EXERCISE REQUIREMENTS:
Search the data below for "zeroed"; list each line that holds it.

* * * *

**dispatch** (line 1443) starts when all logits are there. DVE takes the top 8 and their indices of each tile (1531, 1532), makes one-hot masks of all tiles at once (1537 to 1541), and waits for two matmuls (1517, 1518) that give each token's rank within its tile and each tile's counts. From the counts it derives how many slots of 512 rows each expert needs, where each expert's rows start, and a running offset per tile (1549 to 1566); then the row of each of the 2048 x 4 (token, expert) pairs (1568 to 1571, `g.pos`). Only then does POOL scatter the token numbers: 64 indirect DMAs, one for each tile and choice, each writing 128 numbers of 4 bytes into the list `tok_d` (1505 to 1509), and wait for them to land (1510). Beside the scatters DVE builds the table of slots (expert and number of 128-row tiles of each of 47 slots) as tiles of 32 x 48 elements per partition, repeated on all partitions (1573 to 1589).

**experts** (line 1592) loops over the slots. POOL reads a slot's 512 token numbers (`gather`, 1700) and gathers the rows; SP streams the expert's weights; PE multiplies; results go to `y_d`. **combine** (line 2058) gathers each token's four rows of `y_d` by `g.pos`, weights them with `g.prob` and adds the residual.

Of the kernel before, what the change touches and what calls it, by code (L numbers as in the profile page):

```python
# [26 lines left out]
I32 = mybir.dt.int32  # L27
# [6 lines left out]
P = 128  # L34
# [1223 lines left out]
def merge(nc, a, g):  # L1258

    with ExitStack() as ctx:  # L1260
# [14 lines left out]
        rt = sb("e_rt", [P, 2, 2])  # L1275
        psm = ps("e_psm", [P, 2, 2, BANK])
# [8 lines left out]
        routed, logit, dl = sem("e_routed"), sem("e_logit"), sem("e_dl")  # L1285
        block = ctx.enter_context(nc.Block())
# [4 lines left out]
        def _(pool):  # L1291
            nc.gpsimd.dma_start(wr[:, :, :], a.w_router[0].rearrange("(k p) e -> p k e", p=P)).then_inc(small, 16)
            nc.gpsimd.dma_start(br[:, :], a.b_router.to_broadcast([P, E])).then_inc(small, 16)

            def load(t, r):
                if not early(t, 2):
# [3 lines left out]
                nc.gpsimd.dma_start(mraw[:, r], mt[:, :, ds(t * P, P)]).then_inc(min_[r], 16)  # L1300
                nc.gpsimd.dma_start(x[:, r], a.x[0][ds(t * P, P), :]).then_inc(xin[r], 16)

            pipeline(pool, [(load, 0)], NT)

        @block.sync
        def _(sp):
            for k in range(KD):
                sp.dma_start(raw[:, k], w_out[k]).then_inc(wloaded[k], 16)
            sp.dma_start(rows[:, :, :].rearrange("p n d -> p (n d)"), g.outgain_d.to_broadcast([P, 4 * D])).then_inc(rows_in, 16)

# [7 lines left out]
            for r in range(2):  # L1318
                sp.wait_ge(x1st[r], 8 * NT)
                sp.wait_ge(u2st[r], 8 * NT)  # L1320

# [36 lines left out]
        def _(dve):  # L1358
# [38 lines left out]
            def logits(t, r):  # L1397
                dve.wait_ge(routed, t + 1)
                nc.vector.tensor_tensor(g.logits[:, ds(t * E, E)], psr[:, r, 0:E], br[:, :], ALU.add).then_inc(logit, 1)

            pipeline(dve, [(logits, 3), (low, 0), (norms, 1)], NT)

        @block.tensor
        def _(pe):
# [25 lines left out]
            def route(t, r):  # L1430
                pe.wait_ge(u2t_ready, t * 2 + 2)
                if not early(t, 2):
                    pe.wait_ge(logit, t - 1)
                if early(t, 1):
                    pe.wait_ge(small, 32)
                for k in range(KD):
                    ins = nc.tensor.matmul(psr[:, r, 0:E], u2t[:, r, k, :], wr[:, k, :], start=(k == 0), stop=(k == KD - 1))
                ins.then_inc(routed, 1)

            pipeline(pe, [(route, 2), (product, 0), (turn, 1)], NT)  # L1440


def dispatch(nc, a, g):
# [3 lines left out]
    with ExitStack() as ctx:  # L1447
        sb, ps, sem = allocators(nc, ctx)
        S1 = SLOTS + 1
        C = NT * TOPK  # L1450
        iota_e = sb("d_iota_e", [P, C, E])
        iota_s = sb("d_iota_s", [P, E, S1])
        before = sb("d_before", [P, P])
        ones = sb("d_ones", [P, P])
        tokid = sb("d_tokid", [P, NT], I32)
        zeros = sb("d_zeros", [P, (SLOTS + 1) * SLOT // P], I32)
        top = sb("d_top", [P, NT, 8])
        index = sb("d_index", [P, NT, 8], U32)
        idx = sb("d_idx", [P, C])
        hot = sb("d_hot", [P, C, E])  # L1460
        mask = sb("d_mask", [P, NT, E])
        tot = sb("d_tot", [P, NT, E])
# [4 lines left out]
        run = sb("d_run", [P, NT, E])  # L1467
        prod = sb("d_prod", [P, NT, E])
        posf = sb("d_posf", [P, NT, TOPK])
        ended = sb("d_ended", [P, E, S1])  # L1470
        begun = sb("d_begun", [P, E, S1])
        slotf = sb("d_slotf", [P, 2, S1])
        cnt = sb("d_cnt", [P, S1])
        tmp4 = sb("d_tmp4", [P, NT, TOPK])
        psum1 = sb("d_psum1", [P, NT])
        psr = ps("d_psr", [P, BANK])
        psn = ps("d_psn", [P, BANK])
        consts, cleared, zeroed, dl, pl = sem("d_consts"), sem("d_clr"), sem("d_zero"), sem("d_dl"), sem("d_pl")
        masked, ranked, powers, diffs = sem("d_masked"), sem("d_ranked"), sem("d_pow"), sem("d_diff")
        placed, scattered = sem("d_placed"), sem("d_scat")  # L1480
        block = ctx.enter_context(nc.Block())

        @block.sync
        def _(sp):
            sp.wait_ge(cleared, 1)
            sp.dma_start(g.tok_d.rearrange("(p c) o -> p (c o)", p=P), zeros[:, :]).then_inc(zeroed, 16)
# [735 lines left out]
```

* * * *

TASK ANSWER:
        consts, cleared, zeroed, dl, pl = sem("d_consts"), sem("d_clr"), sem("d_zero"), sem("d_dl"), sem("d_pl")
            sp.dma_start(g.tok_d.rearrange("(p c) o -> p (c o)", p=P), zeros[:, :]).then_inc(zeroed, 16)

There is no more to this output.